• **Task brief**: Your answer should hold all lines of the entries that include the word "numpy".

━━━ Data in this exercise ━━━

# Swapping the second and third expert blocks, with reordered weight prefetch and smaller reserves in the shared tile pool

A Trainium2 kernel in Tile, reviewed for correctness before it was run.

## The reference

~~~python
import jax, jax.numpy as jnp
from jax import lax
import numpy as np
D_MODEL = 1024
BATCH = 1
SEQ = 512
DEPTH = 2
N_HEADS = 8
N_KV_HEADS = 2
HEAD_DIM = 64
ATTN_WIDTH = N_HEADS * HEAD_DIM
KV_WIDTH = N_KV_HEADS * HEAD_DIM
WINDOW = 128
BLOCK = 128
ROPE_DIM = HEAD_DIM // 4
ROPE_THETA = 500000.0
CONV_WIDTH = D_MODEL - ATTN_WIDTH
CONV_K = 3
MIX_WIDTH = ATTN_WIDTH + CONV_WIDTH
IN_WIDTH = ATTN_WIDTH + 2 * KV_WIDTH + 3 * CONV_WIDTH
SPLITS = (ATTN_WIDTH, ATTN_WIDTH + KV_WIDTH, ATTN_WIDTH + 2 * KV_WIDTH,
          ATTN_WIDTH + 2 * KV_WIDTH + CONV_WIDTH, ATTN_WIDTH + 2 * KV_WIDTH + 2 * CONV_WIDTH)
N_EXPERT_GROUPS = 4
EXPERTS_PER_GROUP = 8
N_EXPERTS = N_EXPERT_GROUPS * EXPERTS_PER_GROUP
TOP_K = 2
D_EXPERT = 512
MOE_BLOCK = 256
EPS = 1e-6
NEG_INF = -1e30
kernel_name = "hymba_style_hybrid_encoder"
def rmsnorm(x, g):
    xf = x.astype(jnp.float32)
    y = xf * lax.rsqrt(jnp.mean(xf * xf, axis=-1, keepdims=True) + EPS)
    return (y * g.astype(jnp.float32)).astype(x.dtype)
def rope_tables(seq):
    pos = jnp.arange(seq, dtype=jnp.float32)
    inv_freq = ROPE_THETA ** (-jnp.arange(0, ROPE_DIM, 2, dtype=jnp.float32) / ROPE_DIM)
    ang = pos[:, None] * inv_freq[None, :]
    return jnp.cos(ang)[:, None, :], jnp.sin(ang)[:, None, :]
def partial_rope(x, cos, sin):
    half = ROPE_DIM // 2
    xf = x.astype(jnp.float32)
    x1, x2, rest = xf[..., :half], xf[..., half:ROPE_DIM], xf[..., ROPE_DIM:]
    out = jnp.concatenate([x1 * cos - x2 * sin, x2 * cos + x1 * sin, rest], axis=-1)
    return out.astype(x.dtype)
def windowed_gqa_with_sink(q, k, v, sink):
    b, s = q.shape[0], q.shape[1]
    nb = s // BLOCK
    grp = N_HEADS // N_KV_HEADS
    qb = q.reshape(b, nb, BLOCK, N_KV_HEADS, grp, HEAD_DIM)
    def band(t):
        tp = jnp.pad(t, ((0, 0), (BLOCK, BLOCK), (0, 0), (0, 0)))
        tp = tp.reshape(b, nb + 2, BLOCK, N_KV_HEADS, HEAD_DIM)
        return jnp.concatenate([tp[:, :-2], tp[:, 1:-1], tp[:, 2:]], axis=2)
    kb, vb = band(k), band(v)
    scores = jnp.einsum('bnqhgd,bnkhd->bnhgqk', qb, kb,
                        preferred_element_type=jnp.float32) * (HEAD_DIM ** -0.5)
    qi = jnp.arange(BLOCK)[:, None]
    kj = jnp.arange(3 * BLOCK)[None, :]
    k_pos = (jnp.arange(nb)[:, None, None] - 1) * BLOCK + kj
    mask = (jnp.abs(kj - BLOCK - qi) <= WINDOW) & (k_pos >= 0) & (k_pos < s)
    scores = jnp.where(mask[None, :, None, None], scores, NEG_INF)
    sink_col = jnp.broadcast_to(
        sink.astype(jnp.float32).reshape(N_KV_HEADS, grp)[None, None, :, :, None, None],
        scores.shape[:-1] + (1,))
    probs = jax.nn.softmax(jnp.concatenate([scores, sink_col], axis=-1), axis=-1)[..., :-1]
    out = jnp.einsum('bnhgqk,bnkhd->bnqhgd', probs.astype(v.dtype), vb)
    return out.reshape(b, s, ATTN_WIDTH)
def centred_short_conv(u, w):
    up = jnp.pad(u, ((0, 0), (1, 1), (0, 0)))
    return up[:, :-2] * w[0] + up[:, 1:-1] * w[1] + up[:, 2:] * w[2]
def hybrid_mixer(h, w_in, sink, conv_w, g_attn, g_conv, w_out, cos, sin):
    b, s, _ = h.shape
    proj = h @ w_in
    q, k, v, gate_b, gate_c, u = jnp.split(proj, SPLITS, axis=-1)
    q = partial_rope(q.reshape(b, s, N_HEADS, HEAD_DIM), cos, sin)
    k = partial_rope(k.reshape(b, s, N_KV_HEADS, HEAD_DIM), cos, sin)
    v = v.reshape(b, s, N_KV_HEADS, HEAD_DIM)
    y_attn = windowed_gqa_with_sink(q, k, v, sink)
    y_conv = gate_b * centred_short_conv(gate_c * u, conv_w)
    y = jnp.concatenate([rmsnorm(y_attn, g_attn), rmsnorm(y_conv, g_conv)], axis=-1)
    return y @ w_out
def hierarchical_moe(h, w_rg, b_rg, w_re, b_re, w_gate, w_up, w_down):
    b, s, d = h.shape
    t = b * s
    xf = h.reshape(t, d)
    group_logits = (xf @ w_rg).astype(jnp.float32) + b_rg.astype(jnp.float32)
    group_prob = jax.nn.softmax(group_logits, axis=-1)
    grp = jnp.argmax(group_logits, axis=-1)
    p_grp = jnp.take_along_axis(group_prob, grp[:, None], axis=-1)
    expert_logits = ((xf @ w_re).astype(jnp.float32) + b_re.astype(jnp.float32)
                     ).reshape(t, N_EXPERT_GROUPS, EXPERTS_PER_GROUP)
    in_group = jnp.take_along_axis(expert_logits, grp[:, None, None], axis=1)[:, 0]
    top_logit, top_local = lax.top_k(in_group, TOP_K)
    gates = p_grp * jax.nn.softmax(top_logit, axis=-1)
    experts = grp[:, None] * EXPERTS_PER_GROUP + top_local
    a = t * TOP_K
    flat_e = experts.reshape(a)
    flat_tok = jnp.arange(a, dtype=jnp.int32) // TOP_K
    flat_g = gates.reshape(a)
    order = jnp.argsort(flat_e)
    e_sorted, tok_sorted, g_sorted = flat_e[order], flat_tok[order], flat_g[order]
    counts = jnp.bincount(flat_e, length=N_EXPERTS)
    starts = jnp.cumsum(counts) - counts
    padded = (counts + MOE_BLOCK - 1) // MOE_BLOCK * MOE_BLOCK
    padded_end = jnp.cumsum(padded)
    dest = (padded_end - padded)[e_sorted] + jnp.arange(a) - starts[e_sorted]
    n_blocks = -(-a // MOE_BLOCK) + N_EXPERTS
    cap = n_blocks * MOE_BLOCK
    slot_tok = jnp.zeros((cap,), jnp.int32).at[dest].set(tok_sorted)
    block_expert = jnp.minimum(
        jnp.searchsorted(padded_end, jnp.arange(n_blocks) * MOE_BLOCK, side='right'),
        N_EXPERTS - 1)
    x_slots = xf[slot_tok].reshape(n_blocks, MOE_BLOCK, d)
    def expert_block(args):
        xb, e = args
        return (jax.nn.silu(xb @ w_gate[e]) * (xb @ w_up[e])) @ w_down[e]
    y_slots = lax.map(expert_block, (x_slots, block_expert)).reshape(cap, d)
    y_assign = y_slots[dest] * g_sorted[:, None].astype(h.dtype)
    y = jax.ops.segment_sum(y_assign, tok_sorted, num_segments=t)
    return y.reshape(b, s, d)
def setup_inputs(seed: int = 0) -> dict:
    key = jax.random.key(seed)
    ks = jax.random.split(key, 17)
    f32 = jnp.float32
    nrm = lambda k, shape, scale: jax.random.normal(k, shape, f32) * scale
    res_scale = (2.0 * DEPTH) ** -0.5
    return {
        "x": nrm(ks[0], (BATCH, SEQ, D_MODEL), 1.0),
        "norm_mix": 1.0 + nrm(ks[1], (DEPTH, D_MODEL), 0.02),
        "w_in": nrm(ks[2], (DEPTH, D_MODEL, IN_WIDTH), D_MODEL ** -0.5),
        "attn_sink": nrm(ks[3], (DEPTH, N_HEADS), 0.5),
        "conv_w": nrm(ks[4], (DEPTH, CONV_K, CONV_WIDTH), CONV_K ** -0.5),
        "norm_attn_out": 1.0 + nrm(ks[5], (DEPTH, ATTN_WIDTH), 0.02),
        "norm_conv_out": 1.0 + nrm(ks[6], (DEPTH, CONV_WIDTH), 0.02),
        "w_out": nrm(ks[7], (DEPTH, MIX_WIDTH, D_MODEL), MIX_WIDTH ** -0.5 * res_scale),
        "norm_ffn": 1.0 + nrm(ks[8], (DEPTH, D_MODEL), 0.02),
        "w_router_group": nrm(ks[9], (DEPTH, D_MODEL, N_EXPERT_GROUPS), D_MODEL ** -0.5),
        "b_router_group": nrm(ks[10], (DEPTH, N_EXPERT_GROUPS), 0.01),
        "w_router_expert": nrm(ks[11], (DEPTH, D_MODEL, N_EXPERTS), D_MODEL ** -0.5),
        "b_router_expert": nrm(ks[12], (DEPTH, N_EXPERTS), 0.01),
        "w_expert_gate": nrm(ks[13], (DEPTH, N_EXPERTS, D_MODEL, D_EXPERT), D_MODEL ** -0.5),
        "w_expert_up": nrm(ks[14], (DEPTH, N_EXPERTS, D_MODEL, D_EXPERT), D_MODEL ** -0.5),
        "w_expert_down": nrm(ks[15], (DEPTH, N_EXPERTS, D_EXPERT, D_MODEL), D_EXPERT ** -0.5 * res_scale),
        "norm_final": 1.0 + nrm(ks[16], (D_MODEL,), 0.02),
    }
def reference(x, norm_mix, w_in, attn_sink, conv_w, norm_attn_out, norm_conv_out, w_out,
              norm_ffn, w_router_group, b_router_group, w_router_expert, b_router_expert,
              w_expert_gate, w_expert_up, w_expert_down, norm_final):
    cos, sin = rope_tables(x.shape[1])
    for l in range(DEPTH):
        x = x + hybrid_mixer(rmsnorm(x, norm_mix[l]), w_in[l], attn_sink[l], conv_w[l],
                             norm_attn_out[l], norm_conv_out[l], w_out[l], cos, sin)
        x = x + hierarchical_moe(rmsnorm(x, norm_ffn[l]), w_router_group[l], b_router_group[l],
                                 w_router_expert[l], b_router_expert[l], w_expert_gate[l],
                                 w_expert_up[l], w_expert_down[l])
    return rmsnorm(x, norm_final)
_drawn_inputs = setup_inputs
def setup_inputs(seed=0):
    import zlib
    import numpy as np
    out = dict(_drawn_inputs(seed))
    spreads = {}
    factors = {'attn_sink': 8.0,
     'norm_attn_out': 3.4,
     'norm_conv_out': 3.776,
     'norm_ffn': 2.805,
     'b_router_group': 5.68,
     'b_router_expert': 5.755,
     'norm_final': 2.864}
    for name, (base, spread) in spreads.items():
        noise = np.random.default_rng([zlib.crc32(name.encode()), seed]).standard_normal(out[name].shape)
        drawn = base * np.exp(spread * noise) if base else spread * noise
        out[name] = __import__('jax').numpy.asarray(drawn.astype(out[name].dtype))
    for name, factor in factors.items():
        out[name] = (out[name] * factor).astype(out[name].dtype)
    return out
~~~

━━━

• **Output for this task**:
import jax, jax.numpy as jnp
import numpy as np
    import numpy as np
        out[name] = __import__('jax').numpy.asarray(drawn.astype(out[name].dtype))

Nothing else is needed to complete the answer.